# Goal of the exercise
Some of the lines below need repeating. Reproduce exactly those between the lines holding "low(l, MIX_S +" and "add_zeros(bank[0], ZERO_AHEAD, True)", inclusive.

# Information provided
================

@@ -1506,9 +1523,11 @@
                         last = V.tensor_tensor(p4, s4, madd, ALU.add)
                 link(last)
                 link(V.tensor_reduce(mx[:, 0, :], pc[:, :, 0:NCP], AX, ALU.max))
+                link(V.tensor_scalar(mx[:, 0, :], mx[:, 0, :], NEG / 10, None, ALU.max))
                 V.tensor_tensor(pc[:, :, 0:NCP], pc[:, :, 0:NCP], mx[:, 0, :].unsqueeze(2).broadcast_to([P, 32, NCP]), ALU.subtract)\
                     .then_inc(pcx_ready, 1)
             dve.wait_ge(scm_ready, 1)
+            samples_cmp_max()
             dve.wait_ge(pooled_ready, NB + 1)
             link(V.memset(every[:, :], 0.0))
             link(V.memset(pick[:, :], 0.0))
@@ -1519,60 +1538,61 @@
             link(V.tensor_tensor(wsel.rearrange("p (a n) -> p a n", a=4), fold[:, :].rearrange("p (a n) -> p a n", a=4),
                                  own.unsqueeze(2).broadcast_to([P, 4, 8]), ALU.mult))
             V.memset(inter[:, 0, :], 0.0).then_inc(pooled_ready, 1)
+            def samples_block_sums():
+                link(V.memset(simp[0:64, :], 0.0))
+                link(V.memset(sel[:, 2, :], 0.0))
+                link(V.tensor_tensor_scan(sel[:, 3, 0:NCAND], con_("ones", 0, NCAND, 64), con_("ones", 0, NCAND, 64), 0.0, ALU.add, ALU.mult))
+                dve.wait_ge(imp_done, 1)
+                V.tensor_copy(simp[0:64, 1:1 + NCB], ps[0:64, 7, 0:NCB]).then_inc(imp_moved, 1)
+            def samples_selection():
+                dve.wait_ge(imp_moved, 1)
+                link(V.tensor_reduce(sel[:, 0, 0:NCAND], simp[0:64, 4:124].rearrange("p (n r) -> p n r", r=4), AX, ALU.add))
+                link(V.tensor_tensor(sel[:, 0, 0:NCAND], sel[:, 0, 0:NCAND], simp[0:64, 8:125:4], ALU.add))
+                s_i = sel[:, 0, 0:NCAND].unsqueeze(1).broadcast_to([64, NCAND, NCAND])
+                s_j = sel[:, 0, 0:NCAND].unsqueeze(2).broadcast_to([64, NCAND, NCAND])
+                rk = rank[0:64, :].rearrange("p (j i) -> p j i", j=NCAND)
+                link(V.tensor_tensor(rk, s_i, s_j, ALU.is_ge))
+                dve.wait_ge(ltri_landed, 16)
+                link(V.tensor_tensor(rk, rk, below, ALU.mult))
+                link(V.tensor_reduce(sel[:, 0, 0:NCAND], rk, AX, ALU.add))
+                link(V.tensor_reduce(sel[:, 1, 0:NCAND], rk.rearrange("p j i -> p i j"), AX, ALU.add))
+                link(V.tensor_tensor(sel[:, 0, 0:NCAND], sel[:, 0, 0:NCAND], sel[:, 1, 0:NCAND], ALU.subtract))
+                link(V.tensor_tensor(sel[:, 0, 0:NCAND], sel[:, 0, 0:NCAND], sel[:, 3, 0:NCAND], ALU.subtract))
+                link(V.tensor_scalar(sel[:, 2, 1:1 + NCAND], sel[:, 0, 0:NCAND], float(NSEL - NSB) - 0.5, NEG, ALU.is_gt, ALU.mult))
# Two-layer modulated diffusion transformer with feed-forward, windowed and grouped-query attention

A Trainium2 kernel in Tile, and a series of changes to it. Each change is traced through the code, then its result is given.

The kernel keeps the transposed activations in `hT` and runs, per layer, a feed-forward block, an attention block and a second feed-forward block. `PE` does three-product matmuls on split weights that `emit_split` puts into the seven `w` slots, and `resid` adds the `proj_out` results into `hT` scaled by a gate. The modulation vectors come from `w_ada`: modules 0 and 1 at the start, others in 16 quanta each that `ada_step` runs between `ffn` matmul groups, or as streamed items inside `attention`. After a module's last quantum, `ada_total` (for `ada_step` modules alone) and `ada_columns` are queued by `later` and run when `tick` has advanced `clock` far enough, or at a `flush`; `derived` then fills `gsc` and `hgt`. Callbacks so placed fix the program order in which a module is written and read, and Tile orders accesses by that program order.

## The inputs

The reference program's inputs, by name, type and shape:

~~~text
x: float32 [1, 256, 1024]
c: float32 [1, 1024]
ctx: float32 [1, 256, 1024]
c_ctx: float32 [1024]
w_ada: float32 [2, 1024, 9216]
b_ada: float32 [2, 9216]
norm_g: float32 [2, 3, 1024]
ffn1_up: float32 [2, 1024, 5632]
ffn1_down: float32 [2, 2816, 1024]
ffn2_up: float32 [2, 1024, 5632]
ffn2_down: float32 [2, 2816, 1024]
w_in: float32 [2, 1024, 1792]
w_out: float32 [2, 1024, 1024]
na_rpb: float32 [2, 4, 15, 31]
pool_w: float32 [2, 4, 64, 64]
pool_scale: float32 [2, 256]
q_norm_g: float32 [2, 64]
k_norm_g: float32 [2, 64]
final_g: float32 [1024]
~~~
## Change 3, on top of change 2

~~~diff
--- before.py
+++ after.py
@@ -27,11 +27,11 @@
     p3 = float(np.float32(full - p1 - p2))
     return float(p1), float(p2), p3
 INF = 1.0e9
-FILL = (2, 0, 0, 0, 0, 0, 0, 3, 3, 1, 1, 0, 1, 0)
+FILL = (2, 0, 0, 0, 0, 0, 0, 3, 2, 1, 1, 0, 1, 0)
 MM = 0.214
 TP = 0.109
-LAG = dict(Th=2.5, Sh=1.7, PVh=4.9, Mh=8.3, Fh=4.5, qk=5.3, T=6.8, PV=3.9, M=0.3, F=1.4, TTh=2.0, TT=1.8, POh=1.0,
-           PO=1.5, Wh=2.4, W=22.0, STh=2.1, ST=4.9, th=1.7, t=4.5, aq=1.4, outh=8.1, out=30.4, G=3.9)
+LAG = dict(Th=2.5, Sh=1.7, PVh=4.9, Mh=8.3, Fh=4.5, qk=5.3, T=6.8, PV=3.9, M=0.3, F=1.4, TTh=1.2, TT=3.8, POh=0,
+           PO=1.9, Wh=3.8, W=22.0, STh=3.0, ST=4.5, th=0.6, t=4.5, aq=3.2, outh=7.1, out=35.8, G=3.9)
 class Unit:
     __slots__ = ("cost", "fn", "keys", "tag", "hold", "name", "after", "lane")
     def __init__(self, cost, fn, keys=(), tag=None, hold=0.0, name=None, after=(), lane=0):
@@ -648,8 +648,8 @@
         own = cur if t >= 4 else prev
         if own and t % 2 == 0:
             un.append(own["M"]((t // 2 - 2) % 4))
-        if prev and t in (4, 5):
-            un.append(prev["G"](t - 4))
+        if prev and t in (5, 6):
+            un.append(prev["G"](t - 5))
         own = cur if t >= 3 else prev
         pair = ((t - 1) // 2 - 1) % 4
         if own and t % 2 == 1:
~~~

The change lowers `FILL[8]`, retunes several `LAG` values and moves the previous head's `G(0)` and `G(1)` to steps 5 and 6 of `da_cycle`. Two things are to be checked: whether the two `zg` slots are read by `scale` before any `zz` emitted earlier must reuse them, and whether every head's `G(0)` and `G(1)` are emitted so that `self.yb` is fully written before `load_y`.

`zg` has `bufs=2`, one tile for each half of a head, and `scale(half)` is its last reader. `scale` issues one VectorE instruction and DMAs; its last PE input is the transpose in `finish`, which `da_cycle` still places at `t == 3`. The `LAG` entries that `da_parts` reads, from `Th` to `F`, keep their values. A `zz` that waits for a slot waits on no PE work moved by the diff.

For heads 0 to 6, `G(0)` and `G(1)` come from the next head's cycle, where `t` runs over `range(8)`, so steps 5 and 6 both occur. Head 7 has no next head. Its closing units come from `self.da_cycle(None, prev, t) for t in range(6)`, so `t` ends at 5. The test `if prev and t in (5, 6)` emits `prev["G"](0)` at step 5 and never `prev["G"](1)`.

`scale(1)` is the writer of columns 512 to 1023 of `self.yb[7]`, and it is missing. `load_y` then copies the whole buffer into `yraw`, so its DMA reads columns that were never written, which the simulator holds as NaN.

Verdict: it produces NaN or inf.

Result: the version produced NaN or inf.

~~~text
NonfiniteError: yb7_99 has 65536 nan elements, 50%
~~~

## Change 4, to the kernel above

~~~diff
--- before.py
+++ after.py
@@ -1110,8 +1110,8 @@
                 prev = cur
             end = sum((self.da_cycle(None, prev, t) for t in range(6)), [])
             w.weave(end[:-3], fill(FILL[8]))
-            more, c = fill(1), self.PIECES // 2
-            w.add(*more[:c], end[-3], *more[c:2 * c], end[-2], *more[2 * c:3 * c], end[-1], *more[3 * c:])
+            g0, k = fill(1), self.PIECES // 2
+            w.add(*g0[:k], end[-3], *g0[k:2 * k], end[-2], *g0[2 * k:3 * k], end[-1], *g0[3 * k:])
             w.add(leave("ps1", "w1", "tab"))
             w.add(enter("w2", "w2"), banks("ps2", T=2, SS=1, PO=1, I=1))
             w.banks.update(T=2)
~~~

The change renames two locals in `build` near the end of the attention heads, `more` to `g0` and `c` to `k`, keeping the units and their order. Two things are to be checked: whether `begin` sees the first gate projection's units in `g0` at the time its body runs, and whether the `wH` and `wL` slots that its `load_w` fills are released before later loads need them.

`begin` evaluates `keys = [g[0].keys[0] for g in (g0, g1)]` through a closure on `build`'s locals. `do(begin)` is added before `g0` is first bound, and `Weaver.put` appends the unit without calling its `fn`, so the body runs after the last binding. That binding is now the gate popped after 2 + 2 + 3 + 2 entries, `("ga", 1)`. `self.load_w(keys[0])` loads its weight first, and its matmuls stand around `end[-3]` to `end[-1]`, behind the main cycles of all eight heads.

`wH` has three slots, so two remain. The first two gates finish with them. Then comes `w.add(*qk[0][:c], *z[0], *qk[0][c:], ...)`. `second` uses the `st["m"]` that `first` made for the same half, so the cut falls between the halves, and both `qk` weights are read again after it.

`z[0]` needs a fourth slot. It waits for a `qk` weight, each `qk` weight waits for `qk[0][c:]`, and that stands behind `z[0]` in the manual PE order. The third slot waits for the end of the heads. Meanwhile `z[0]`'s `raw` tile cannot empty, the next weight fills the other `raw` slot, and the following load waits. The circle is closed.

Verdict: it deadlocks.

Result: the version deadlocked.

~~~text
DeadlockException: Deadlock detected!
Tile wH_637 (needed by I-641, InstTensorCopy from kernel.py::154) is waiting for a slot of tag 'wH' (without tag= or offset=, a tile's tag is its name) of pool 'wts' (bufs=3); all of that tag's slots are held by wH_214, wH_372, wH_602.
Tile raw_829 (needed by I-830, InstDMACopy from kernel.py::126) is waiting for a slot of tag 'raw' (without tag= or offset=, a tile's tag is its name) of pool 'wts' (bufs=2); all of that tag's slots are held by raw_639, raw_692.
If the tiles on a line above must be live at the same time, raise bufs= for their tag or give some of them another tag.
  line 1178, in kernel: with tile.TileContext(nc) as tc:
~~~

================

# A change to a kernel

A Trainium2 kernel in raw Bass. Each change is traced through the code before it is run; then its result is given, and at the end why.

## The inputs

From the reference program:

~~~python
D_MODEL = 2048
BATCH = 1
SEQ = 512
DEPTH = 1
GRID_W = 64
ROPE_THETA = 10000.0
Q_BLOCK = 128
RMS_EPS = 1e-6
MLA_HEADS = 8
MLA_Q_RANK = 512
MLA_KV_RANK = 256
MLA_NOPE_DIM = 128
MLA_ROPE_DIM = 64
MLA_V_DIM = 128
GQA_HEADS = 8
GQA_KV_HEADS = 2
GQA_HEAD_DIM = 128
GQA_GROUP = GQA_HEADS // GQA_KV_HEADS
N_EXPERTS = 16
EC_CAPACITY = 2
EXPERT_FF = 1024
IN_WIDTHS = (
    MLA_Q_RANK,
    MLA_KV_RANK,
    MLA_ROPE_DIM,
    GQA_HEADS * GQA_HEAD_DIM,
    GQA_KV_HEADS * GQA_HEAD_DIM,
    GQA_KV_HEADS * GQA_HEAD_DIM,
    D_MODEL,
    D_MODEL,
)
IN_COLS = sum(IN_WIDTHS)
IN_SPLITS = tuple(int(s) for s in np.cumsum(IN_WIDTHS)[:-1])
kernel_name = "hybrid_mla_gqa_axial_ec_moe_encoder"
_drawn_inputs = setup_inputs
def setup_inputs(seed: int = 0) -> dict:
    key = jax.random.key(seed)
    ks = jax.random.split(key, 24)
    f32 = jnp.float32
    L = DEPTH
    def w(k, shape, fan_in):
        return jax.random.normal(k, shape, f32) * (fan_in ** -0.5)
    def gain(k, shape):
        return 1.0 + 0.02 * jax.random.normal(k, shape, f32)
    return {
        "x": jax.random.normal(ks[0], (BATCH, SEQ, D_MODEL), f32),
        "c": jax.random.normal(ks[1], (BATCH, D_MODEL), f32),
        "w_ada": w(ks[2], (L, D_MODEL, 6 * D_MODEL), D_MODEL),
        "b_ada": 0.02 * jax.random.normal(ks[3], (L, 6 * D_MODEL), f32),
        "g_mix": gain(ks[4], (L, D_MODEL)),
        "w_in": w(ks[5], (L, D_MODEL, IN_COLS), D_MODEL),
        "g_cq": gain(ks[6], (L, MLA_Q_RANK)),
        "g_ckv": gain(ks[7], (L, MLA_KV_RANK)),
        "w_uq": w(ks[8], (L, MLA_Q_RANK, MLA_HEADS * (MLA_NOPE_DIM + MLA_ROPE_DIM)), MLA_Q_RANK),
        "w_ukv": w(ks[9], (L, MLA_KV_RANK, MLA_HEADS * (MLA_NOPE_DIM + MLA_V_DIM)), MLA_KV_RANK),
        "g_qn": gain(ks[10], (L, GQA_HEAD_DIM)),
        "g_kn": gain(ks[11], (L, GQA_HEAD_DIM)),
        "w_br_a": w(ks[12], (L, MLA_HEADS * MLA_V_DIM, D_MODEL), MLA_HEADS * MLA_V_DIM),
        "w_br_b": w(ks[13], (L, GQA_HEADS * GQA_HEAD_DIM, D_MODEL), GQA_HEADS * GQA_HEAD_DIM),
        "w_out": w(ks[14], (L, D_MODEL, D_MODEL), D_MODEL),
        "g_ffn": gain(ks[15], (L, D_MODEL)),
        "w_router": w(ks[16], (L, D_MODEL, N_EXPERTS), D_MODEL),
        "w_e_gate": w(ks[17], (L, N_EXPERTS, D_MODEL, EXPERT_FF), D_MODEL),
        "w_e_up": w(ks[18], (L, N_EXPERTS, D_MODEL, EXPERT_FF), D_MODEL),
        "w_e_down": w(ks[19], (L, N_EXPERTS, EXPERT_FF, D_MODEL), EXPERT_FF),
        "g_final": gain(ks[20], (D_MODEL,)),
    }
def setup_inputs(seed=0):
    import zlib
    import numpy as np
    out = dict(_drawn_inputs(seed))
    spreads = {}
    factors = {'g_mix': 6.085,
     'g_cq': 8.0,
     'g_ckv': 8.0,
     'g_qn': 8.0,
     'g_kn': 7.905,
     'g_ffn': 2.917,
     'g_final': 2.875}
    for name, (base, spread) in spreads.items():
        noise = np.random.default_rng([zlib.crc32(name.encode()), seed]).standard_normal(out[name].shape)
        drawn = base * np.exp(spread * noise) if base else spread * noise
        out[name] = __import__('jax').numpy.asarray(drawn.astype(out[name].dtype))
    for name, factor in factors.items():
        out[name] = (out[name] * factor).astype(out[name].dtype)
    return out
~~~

================

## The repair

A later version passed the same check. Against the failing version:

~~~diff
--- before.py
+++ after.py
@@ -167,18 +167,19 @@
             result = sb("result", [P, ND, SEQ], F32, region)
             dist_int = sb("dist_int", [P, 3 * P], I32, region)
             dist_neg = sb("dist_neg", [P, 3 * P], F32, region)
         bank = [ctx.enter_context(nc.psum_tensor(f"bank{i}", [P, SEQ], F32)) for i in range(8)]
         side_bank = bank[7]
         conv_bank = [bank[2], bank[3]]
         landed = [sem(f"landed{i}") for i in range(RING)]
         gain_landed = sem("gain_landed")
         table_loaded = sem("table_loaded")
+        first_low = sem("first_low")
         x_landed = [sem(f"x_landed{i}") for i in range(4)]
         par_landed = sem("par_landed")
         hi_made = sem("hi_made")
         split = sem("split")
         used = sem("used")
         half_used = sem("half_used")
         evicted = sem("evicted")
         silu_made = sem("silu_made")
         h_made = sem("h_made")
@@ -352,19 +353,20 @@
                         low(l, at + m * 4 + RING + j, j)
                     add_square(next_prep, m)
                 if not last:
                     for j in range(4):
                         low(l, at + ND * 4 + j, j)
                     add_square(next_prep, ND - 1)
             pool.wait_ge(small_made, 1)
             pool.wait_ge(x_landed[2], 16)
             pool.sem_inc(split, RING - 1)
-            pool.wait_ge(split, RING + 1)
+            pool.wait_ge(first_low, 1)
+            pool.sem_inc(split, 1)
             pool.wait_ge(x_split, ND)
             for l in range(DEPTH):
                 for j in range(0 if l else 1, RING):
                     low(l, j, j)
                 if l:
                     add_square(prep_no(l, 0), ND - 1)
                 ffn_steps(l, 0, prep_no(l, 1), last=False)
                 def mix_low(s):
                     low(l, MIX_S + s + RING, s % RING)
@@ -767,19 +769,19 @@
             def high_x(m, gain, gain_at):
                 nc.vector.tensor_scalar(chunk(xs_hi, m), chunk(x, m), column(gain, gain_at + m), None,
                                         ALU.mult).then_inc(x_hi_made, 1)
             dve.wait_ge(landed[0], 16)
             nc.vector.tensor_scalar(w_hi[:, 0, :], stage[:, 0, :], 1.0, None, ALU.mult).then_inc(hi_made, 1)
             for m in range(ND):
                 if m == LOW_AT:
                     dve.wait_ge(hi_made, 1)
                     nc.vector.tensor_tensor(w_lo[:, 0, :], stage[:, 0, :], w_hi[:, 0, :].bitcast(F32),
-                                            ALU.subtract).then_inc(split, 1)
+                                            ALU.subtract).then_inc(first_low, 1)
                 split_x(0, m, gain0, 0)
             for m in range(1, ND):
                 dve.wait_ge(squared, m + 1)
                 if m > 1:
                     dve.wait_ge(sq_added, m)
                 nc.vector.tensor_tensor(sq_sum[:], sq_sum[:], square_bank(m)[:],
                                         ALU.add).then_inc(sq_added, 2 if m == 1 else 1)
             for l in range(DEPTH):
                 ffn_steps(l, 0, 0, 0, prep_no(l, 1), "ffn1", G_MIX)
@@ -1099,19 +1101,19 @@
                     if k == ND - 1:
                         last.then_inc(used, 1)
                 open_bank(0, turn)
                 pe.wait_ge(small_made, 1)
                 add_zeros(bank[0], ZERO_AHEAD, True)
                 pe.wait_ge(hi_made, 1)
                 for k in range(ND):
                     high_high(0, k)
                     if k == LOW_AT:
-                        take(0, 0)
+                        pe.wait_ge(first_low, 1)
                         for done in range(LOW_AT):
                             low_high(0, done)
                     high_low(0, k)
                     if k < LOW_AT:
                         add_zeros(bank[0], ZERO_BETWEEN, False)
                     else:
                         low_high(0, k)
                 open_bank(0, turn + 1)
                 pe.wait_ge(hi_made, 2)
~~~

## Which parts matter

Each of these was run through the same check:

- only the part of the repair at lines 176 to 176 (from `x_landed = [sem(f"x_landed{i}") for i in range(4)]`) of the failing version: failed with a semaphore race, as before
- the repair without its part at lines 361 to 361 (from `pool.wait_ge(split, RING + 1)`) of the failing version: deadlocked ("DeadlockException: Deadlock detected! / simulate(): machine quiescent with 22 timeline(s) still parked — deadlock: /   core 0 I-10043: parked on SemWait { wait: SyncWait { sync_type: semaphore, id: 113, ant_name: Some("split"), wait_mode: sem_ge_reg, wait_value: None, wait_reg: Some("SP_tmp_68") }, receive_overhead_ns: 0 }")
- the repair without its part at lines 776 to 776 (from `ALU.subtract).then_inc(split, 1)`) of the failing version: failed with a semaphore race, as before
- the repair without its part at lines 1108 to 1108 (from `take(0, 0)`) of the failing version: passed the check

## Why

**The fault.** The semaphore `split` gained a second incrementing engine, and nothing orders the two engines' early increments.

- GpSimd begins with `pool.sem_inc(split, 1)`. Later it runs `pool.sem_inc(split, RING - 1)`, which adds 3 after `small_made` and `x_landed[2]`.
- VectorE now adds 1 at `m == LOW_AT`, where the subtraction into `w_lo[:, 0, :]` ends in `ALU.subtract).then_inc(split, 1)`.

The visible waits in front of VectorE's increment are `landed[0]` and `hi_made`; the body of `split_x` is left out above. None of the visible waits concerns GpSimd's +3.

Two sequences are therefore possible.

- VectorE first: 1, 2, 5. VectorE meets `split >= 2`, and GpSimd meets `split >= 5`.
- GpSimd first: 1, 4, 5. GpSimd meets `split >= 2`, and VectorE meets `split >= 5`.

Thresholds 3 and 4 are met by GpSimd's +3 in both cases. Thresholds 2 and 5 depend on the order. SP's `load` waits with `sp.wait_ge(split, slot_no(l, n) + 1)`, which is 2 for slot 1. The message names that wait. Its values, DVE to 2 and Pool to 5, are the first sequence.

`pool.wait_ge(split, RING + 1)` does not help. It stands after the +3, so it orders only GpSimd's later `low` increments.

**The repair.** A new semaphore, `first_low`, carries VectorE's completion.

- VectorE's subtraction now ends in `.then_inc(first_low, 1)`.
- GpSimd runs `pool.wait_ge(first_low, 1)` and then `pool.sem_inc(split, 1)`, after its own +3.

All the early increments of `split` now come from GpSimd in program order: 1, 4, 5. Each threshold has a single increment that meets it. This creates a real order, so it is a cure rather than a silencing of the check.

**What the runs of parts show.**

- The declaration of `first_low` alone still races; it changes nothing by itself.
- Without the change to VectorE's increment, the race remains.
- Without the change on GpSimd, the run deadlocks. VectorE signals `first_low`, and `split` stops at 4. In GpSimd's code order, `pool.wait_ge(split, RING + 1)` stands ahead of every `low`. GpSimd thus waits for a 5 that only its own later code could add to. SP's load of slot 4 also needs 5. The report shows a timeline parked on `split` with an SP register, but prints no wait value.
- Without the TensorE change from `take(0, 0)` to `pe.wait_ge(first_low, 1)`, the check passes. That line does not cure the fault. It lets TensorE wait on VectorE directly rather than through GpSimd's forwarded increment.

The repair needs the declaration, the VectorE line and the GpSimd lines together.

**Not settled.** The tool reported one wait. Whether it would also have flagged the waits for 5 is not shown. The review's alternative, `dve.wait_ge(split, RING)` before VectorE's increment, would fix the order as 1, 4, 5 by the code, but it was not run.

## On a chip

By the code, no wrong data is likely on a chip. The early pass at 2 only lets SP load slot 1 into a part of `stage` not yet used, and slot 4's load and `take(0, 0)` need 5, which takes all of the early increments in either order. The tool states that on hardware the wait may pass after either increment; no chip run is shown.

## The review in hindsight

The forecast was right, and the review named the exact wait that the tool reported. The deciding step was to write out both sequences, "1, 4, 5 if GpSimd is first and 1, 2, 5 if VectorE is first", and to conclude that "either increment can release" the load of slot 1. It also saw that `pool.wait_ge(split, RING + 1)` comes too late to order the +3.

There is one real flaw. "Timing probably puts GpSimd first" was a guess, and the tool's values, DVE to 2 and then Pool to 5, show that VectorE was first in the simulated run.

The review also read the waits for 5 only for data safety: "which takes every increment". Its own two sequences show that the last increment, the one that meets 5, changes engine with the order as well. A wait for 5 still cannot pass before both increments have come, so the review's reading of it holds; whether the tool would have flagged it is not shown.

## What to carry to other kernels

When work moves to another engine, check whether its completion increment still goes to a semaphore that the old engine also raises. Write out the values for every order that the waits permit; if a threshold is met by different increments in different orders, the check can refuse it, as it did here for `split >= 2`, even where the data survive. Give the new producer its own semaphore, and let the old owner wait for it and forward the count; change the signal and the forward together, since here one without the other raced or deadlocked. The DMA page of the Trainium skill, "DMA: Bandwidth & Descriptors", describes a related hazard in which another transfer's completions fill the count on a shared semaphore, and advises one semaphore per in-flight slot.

================

# Your solution
                     low(l, MIX_S + s + RING, s % RING)
@@ -767,19 +769,19 @@
             def high_x(m, gain, gain_at):
                 nc.vector.tensor_scalar(chunk(xs_hi, m), chunk(x, m), column(gain, gain_at + m), None,
                                         ALU.mult).then_inc(x_hi_made, 1)
             dve.wait_ge(landed[0], 16)
             nc.vector.tensor_scalar(w_hi[:, 0, :], stage[:, 0, :], 1.0, None, ALU.mult).then_inc(hi_made, 1)
             for m in range(ND):
                 if m == LOW_AT:
                     dve.wait_ge(hi_made, 1)
                     nc.vector.tensor_tensor(w_lo[:, 0, :], stage[:, 0, :], w_hi[:, 0, :].bitcast(F32),
-                                            ALU.subtract).then_inc(split, 1)
+                                            ALU.subtract).then_inc(first_low, 1)
                 split_x(0, m, gain0, 0)
             for m in range(1, ND):
                 dve.wait_ge(squared, m + 1)
                 if m > 1:
                     dve.wait_ge(sq_added, m)
                 nc.vector.tensor_tensor(sq_sum[:], sq_sum[:], square_bank(m)[:],
                                         ALU.add).then_inc(sq_added, 2 if m == 1 else 1)
             for l in range(DEPTH):
                 ffn_steps(l, 0, 0, 0, prep_no(l, 1), "ffn1", G_MIX)
@@ -1099,19 +1101,19 @@
                     if k == ND - 1:
                         last.then_inc(used, 1)
                 open_bank(0, turn)
                 pe.wait_ge(small_made, 1)
                 add_zeros(bank[0], ZERO_AHEAD, True)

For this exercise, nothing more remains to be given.